WHAT YOU ARE ASKED TO DO — Exactly as given, output all the records that follow.

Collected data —
+===+

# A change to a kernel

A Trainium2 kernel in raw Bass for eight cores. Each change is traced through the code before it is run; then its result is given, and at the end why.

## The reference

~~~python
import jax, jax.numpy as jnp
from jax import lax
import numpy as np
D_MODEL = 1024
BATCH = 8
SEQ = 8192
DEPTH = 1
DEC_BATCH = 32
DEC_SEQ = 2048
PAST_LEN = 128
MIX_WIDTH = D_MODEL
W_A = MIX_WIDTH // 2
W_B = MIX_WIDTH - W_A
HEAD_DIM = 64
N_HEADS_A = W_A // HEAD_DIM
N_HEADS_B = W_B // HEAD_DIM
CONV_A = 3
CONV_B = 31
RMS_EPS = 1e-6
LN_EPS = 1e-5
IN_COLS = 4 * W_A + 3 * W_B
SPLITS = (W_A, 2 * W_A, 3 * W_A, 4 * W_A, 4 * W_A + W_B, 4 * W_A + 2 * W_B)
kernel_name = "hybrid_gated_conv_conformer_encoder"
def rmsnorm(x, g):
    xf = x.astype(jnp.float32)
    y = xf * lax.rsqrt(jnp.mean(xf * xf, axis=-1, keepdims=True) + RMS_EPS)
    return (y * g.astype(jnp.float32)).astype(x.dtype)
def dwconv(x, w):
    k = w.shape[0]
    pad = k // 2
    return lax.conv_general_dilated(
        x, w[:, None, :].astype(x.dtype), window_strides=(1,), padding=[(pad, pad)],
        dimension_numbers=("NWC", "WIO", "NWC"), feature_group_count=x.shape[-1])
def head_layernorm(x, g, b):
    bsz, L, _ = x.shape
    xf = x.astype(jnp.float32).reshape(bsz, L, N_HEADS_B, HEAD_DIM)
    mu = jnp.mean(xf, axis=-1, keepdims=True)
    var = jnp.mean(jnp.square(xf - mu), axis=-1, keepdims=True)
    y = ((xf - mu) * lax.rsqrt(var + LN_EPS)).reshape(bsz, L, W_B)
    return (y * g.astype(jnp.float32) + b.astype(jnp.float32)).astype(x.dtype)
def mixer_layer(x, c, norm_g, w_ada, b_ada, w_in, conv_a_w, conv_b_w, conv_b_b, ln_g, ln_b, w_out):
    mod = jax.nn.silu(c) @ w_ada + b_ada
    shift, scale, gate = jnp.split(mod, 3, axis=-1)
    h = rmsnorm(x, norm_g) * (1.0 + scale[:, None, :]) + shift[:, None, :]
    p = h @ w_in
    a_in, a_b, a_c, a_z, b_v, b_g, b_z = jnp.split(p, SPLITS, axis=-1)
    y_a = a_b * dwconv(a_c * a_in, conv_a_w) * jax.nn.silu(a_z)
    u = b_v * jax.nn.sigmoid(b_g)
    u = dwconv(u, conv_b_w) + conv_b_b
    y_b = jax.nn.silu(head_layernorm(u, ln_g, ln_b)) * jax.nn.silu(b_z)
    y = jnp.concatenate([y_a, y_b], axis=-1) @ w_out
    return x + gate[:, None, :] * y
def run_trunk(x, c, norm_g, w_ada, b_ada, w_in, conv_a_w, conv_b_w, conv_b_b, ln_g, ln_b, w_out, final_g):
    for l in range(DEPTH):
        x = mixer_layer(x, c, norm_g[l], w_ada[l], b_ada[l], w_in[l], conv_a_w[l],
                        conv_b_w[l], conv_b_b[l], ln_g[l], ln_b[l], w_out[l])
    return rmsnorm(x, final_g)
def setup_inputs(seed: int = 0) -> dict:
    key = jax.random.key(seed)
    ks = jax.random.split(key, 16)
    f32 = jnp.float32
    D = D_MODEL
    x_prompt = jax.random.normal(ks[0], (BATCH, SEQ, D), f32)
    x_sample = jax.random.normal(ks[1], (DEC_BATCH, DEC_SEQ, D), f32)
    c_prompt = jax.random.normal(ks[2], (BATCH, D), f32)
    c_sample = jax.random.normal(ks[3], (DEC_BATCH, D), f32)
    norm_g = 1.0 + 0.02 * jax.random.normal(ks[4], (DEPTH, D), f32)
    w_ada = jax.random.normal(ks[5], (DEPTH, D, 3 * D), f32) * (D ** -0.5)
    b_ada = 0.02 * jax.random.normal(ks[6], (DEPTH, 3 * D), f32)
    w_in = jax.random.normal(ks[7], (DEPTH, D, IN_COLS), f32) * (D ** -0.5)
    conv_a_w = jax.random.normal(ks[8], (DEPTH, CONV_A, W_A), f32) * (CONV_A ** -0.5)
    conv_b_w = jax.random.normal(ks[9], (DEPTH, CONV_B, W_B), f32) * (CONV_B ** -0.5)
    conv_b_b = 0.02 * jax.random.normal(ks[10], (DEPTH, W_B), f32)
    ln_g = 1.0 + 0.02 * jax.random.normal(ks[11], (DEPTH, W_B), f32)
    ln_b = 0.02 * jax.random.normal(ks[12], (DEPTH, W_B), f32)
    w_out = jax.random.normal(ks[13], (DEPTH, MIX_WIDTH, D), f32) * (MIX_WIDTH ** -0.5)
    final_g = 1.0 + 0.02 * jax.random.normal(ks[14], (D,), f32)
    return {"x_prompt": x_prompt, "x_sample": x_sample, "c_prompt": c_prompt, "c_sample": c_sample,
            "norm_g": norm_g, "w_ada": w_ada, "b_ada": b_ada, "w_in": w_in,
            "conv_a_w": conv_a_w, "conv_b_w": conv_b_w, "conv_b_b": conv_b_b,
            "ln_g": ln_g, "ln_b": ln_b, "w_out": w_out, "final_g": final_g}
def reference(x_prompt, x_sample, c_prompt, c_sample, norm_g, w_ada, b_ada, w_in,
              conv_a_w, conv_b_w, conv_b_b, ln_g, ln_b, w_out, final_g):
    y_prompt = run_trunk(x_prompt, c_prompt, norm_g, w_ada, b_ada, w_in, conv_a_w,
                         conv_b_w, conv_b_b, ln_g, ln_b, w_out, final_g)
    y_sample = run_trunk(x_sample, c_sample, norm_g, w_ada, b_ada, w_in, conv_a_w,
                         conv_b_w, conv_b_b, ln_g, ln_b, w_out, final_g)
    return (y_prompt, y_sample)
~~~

+===+

THE ANSWER —
# A change to a kernel

A Trainium2 kernel in raw Bass for eight cores. Each change is traced through the code before it is run; then its result is given, and at the end why.

## The reference

~~~python
import jax, jax.numpy as jnp
from jax import lax
import numpy as np
D_MODEL = 1024
BATCH = 8
SEQ = 8192
DEPTH = 1
DEC_BATCH = 32
DEC_SEQ = 2048
PAST_LEN = 128
MIX_WIDTH = D_MODEL
W_A = MIX_WIDTH // 2
W_B = MIX_WIDTH - W_A
HEAD_DIM = 64
N_HEADS_A = W_A // HEAD_DIM
N_HEADS_B = W_B // HEAD_DIM
CONV_A = 3
CONV_B = 31
RMS_EPS = 1e-6
LN_EPS = 1e-5
IN_COLS = 4 * W_A + 3 * W_B
SPLITS = (W_A, 2 * W_A, 3 * W_A, 4 * W_A, 4 * W_A + W_B, 4 * W_A + 2 * W_B)
kernel_name = "hybrid_gated_conv_conformer_encoder"
def rmsnorm(x, g):
    xf = x.astype(jnp.float32)
    y = xf * lax.rsqrt(jnp.mean(xf * xf, axis=-1, keepdims=True) + RMS_EPS)
    return (y * g.astype(jnp.float32)).astype(x.dtype)
def dwconv(x, w):
    k = w.shape[0]
    pad = k // 2
    return lax.conv_general_dilated(
        x, w[:, None, :].astype(x.dtype), window_strides=(1,), padding=[(pad, pad)],
        dimension_numbers=("NWC", "WIO", "NWC"), feature_group_count=x.shape[-1])
def head_layernorm(x, g, b):
    bsz, L, _ = x.shape
    xf = x.astype(jnp.float32).reshape(bsz, L, N_HEADS_B, HEAD_DIM)
    mu = jnp.mean(xf, axis=-1, keepdims=True)
    var = jnp.mean(jnp.square(xf - mu), axis=-1, keepdims=True)
    y = ((xf - mu) * lax.rsqrt(var + LN_EPS)).reshape(bsz, L, W_B)
    return (y * g.astype(jnp.float32) + b.astype(jnp.float32)).astype(x.dtype)
def mixer_layer(x, c, norm_g, w_ada, b_ada, w_in, conv_a_w, conv_b_w, conv_b_b, ln_g, ln_b, w_out):
    mod = jax.nn.silu(c) @ w_ada + b_ada
    shift, scale, gate = jnp.split(mod, 3, axis=-1)
    h = rmsnorm(x, norm_g) * (1.0 + scale[:, None, :]) + shift[:, None, :]
    p = h @ w_in
    a_in, a_b, a_c, a_z, b_v, b_g, b_z = jnp.split(p, SPLITS, axis=-1)
    y_a = a_b * dwconv(a_c * a_in, conv_a_w) * jax.nn.silu(a_z)
    u = b_v * jax.nn.sigmoid(b_g)
    u = dwconv(u, conv_b_w) + conv_b_b
    y_b = jax.nn.silu(head_layernorm(u, ln_g, ln_b)) * jax.nn.silu(b_z)
    y = jnp.concatenate([y_a, y_b], axis=-1) @ w_out
    return x + gate[:, None, :] * y
def run_trunk(x, c, norm_g, w_ada, b_ada, w_in, conv_a_w, conv_b_w, conv_b_b, ln_g, ln_b, w_out, final_g):
    for l in range(DEPTH):
        x = mixer_layer(x, c, norm_g[l], w_ada[l], b_ada[l], w_in[l], conv_a_w[l],
                        conv_b_w[l], conv_b_b[l], ln_g[l], ln_b[l], w_out[l])
    return rmsnorm(x, final_g)
def setup_inputs(seed: int = 0) -> dict:
    key = jax.random.key(seed)
    ks = jax.random.split(key, 16)
    f32 = jnp.float32
    D = D_MODEL
    x_prompt = jax.random.normal(ks[0], (BATCH, SEQ, D), f32)
    x_sample = jax.random.normal(ks[1], (DEC_BATCH, DEC_SEQ, D), f32)
    c_prompt = jax.random.normal(ks[2], (BATCH, D), f32)
    c_sample = jax.random.normal(ks[3], (DEC_BATCH, D), f32)
    norm_g = 1.0 + 0.02 * jax.random.normal(ks[4], (DEPTH, D), f32)
    w_ada = jax.random.normal(ks[5], (DEPTH, D, 3 * D), f32) * (D ** -0.5)
    b_ada = 0.02 * jax.random.normal(ks[6], (DEPTH, 3 * D), f32)
    w_in = jax.random.normal(ks[7], (DEPTH, D, IN_COLS), f32) * (D ** -0.5)
    conv_a_w = jax.random.normal(ks[8], (DEPTH, CONV_A, W_A), f32) * (CONV_A ** -0.5)
    conv_b_w = jax.random.normal(ks[9], (DEPTH, CONV_B, W_B), f32) * (CONV_B ** -0.5)
    conv_b_b = 0.02 * jax.random.normal(ks[10], (DEPTH, W_B), f32)
    ln_g = 1.0 + 0.02 * jax.random.normal(ks[11], (DEPTH, W_B), f32)
    ln_b = 0.02 * jax.random.normal(ks[12], (DEPTH, W_B), f32)
    w_out = jax.random.normal(ks[13], (DEPTH, MIX_WIDTH, D), f32) * (MIX_WIDTH ** -0.5)
    final_g = 1.0 + 0.02 * jax.random.normal(ks[14], (D,), f32)
    return {"x_prompt": x_prompt, "x_sample": x_sample, "c_prompt": c_prompt, "c_sample": c_sample,
            "norm_g": norm_g, "w_ada": w_ada, "b_ada": b_ada, "w_in": w_in,
            "conv_a_w": conv_a_w, "conv_b_w": conv_b_w, "conv_b_b": conv_b_b,
            "ln_g": ln_g, "ln_b": ln_b, "w_out": w_out, "final_g": final_g}
def reference(x_prompt, x_sample, c_prompt, c_sample, norm_g, w_ada, b_ada, w_in,
              conv_a_w, conv_b_w, conv_b_b, ln_g, ln_b, w_out, final_g):
    y_prompt = run_trunk(x_prompt, c_prompt, norm_g, w_ada, b_ada, w_in, conv_a_w,
                         conv_b_w, conv_b_b, ln_g, ln_b, w_out, final_g)
    y_sample = run_trunk(x_sample, c_sample, norm_g, w_ada, b_ada, w_in, conv_a_w,
                         conv_b_w, conv_b_b, ln_g, ln_b, w_out, final_g)
    return (y_prompt, y_sample)
~~~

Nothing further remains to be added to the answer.